Description of the task: The full set of entries below needs to be written out exactly.

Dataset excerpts
·····
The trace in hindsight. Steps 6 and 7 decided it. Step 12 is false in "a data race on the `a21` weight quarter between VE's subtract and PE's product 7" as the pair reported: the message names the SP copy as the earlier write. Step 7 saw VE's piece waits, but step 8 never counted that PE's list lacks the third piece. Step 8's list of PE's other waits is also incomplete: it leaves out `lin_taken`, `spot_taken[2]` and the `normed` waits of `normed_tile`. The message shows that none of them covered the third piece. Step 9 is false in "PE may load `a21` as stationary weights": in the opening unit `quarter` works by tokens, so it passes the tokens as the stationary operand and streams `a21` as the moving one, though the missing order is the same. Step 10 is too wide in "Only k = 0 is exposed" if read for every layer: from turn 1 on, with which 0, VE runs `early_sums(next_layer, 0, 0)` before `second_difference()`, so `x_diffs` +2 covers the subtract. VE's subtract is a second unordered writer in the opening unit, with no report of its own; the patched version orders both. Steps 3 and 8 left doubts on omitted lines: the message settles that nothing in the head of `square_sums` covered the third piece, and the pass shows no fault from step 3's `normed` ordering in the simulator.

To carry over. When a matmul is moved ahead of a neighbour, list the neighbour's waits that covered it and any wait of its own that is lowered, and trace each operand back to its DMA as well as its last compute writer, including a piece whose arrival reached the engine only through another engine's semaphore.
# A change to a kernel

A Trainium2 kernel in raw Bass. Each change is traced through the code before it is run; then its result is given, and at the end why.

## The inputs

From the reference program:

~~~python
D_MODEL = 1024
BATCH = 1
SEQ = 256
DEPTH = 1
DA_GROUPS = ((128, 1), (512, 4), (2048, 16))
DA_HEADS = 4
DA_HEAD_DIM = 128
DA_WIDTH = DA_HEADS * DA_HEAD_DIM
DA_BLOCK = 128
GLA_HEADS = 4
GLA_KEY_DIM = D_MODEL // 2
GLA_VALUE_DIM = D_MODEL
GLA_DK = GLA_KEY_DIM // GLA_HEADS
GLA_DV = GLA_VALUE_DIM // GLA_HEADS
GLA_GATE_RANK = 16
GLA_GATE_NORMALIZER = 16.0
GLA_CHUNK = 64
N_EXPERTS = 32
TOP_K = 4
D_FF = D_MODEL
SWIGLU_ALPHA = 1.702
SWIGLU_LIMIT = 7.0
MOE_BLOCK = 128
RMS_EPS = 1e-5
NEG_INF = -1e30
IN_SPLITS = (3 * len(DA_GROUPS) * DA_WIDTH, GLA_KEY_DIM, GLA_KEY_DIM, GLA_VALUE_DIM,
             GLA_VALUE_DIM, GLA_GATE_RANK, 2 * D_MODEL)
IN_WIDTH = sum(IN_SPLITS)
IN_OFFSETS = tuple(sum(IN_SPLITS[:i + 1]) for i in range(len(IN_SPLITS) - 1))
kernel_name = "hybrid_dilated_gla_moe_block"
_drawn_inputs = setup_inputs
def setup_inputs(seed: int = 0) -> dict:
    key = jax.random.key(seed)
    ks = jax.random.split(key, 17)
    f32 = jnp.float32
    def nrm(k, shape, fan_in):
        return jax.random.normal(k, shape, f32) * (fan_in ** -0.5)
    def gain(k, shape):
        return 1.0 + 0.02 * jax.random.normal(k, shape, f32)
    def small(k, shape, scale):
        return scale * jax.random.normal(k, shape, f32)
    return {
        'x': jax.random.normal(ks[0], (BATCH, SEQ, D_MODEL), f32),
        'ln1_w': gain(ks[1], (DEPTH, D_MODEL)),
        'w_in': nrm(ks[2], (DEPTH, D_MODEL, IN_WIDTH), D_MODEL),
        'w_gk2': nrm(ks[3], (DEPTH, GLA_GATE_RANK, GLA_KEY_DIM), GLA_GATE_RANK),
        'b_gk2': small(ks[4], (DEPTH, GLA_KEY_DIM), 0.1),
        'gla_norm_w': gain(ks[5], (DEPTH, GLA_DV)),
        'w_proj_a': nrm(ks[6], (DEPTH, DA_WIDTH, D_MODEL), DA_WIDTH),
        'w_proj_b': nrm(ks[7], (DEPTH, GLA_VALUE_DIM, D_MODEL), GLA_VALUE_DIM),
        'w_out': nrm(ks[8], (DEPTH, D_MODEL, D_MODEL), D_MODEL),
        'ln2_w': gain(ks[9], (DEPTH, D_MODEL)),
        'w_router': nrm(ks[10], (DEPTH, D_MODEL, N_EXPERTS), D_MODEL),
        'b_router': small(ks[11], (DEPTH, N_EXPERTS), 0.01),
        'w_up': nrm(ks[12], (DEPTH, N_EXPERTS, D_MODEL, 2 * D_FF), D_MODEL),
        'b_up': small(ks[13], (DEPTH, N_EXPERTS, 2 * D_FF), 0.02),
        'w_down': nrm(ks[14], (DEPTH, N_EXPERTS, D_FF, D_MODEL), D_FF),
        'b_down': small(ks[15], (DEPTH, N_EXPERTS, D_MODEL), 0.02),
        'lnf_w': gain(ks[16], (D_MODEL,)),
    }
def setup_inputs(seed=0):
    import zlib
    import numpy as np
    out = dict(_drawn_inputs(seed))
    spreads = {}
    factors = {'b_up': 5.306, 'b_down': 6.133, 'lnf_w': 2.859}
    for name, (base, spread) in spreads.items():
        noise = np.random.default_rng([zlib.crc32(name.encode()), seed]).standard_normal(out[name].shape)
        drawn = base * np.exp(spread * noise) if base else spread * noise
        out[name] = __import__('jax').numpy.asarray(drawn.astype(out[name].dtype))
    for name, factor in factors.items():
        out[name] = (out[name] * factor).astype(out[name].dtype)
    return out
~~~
·····
Response to the task:
The trace in hindsight. Steps 6 and 7 decided it. Step 12 is false in "a data race on the `a21` weight quarter between VE's subtract and PE's product 7" as the pair reported: the message names the SP copy as the earlier write. Step 7 saw VE's piece waits, but step 8 never counted that PE's list lacks the third piece. Step 8's list of PE's other waits is also incomplete: it leaves out `lin_taken`, `spot_taken[2]` and the `normed` waits of `normed_tile`. The message shows that none of them covered the third piece. Step 9 is false in "PE may load `a21` as stationary weights": in the opening unit `quarter` works by tokens, so it passes the tokens as the stationary operand and streams `a21` as the moving one, though the missing order is the same. Step 10 is too wide in "Only k = 0 is exposed" if read for every layer: from turn 1 on, with which 0, VE runs `early_sums(next_layer, 0, 0)` before `second_difference()`, so `x_diffs` +2 covers the subtract. VE's subtract is a second unordered writer in the opening unit, with no report of its own; the patched version orders both. Steps 3 and 8 left doubts on omitted lines: the message settles that nothing in the head of `square_sums` covered the third piece, and the pass shows no fault from step 3's `normed` ordering in the simulator.

To carry over. When a matmul is moved ahead of a neighbour, list the neighbour's waits that covered it and any wait of its own that is lowered, and trace each operand back to its DMA as well as its last compute writer, including a piece whose arrival reached the engine only through another engine's semaphore.
# A change to a kernel

A Trainium2 kernel in raw Bass. Each change is traced through the code before it is run; then its result is given, and at the end why.

## The inputs

From the reference program:

~~~python
D_MODEL = 1024
BATCH = 1
SEQ = 256
DEPTH = 1
DA_GROUPS = ((128, 1), (512, 4), (2048, 16))
DA_HEADS = 4
DA_HEAD_DIM = 128
DA_WIDTH = DA_HEADS * DA_HEAD_DIM
DA_BLOCK = 128
GLA_HEADS = 4
GLA_KEY_DIM = D_MODEL // 2
GLA_VALUE_DIM = D_MODEL
GLA_DK = GLA_KEY_DIM // GLA_HEADS
GLA_DV = GLA_VALUE_DIM // GLA_HEADS
GLA_GATE_RANK = 16
GLA_GATE_NORMALIZER = 16.0
GLA_CHUNK = 64
N_EXPERTS = 32
TOP_K = 4
D_FF = D_MODEL
SWIGLU_ALPHA = 1.702
SWIGLU_LIMIT = 7.0
MOE_BLOCK = 128
RMS_EPS = 1e-5
NEG_INF = -1e30
IN_SPLITS = (3 * len(DA_GROUPS) * DA_WIDTH, GLA_KEY_DIM, GLA_KEY_DIM, GLA_VALUE_DIM,
             GLA_VALUE_DIM, GLA_GATE_RANK, 2 * D_MODEL)
IN_WIDTH = sum(IN_SPLITS)
IN_OFFSETS = tuple(sum(IN_SPLITS[:i + 1]) for i in range(len(IN_SPLITS) - 1))
kernel_name = "hybrid_dilated_gla_moe_block"
_drawn_inputs = setup_inputs
def setup_inputs(seed: int = 0) -> dict:
    key = jax.random.key(seed)
    ks = jax.random.split(key, 17)
    f32 = jnp.float32
    def nrm(k, shape, fan_in):
        return jax.random.normal(k, shape, f32) * (fan_in ** -0.5)
    def gain(k, shape):
        return 1.0 + 0.02 * jax.random.normal(k, shape, f32)
    def small(k, shape, scale):
        return scale * jax.random.normal(k, shape, f32)
    return {
        'x': jax.random.normal(ks[0], (BATCH, SEQ, D_MODEL), f32),
        'ln1_w': gain(ks[1], (DEPTH, D_MODEL)),
        'w_in': nrm(ks[2], (DEPTH, D_MODEL, IN_WIDTH), D_MODEL),
        'w_gk2': nrm(ks[3], (DEPTH, GLA_GATE_RANK, GLA_KEY_DIM), GLA_GATE_RANK),
        'b_gk2': small(ks[4], (DEPTH, GLA_KEY_DIM), 0.1),
        'gla_norm_w': gain(ks[5], (DEPTH, GLA_DV)),
        'w_proj_a': nrm(ks[6], (DEPTH, DA_WIDTH, D_MODEL), DA_WIDTH),
        'w_proj_b': nrm(ks[7], (DEPTH, GLA_VALUE_DIM, D_MODEL), GLA_VALUE_DIM),
        'w_out': nrm(ks[8], (DEPTH, D_MODEL, D_MODEL), D_MODEL),
        'ln2_w': gain(ks[9], (DEPTH, D_MODEL)),
        'w_router': nrm(ks[10], (DEPTH, D_MODEL, N_EXPERTS), D_MODEL),
        'b_router': small(ks[11], (DEPTH, N_EXPERTS), 0.01),
        'w_up': nrm(ks[12], (DEPTH, N_EXPERTS, D_MODEL, 2 * D_FF), D_MODEL),
        'b_up': small(ks[13], (DEPTH, N_EXPERTS, 2 * D_FF), 0.02),
        'w_down': nrm(ks[14], (DEPTH, N_EXPERTS, D_FF, D_MODEL), D_FF),
        'b_down': small(ks[15], (DEPTH, N_EXPERTS, D_MODEL), 0.02),
        'lnf_w': gain(ks[16], (D_MODEL,)),
    }
def setup_inputs(seed=0):
    import zlib
    import numpy as np
    out = dict(_drawn_inputs(seed))
    spreads = {}
    factors = {'b_up': 5.306, 'b_down': 6.133, 'lnf_w': 2.859}
    for name, (base, spread) in spreads.items():
        noise = np.random.default_rng([zlib.crc32(name.encode()), seed]).standard_normal(out[name].shape)
        drawn = base * np.exp(spread * noise) if base else spread * noise
        out[name] = __import__('jax').numpy.asarray(drawn.astype(out[name].dtype))
    for name, factor in factors.items():
        out[name] = (out[name] * factor).astype(out[name].dtype)
    return out
~~~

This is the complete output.